──────── PROVIDED MATERIAL ────────

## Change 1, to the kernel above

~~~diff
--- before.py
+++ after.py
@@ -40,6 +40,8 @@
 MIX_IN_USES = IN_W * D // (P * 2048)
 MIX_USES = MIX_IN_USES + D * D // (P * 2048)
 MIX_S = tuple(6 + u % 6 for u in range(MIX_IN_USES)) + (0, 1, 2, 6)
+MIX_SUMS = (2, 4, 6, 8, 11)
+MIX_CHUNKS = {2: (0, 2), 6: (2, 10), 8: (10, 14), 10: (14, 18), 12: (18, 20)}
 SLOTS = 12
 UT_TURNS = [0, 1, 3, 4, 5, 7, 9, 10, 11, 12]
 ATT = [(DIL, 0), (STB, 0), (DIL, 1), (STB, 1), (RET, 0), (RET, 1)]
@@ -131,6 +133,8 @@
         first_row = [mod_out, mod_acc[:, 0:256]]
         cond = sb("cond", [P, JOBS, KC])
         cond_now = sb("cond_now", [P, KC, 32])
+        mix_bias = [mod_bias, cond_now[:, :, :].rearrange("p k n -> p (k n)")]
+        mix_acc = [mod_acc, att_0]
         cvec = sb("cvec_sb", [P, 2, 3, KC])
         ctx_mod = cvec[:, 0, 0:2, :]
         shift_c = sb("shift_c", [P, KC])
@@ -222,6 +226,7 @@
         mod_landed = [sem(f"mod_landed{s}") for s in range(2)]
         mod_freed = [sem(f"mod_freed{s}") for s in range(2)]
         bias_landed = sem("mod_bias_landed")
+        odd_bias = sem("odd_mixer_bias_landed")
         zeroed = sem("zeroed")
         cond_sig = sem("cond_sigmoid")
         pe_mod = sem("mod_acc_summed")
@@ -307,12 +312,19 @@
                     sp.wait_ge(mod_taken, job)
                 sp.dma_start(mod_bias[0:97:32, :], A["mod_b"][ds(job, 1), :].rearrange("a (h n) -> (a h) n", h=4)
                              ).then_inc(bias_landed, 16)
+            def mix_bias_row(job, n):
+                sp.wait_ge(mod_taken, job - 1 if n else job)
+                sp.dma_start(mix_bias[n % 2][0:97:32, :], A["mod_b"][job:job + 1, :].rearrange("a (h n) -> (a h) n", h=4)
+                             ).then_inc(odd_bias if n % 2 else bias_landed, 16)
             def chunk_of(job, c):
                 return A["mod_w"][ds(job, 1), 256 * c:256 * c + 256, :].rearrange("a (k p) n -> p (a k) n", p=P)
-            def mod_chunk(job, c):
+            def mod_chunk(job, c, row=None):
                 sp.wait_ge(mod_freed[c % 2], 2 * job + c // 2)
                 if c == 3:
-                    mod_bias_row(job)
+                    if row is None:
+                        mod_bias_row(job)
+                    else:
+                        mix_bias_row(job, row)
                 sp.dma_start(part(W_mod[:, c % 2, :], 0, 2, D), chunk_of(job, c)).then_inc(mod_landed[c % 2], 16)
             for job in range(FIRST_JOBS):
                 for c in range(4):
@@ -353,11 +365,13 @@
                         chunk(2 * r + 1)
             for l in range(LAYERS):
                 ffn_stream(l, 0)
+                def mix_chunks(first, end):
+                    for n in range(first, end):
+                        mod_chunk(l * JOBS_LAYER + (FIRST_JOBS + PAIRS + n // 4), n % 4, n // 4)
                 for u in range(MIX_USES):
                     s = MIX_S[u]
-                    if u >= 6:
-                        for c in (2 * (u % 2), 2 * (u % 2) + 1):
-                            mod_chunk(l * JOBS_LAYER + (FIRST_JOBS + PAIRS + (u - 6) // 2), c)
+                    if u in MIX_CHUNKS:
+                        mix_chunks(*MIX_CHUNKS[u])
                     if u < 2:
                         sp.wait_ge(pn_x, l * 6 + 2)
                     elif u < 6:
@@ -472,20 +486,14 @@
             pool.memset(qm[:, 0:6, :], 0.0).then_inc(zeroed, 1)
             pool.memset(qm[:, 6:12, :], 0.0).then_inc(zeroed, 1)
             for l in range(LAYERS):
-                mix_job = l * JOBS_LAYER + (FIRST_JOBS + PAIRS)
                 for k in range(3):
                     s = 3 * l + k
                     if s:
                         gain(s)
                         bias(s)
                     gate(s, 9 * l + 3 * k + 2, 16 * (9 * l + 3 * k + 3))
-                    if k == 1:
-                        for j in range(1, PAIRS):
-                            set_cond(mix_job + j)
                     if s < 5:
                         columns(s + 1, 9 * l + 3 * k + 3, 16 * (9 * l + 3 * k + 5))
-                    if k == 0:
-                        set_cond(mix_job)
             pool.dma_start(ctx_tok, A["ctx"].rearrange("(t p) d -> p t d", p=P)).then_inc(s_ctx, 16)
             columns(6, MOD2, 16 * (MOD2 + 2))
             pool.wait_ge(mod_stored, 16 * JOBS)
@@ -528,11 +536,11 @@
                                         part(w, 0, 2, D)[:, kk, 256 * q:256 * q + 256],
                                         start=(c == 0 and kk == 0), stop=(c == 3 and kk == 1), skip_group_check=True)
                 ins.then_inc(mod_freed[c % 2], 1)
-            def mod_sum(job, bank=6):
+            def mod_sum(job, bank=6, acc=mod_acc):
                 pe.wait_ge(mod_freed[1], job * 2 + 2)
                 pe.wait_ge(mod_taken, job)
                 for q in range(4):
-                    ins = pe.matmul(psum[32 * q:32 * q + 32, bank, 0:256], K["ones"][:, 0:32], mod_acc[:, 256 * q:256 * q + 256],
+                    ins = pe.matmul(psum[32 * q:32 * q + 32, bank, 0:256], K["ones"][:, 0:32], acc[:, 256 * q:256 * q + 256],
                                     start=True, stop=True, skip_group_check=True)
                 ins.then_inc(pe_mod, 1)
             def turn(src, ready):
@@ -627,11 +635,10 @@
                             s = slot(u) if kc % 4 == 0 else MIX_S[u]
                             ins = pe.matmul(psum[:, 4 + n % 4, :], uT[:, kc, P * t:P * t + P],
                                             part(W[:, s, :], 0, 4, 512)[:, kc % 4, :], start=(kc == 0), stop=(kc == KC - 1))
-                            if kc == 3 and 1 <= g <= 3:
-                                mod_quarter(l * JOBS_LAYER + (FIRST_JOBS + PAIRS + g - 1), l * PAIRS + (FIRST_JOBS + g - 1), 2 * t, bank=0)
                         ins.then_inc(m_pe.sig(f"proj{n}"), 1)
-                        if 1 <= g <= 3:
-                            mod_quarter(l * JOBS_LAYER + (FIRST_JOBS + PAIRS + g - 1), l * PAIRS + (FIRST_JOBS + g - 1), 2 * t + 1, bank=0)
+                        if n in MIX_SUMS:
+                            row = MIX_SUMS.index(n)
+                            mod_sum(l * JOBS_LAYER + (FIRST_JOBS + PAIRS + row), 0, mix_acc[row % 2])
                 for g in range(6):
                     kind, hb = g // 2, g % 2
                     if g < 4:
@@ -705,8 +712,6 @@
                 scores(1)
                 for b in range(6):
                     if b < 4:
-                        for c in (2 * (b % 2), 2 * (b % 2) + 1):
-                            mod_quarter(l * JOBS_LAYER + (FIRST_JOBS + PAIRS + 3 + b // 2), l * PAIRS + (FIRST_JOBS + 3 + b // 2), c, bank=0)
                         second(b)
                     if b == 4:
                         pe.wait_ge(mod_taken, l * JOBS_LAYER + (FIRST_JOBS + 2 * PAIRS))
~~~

────────

WHAT IS EXPECTED ::
In the material above, find every line with the word "part" and show it.

THE COMPLETED TASK ::
                 sp.dma_start(part(W_mod[:, c % 2, :], 0, 2, D), chunk_of(job, c)).then_inc(mod_landed[c % 2], 16)
                                         part(w, 0, 2, D)[:, kk, 256 * q:256 * q + 256],
                                             part(W[:, s, :], 0, 4, 512)[:, kc % 4, :], start=(kc == 0), stop=(kc == KC - 1))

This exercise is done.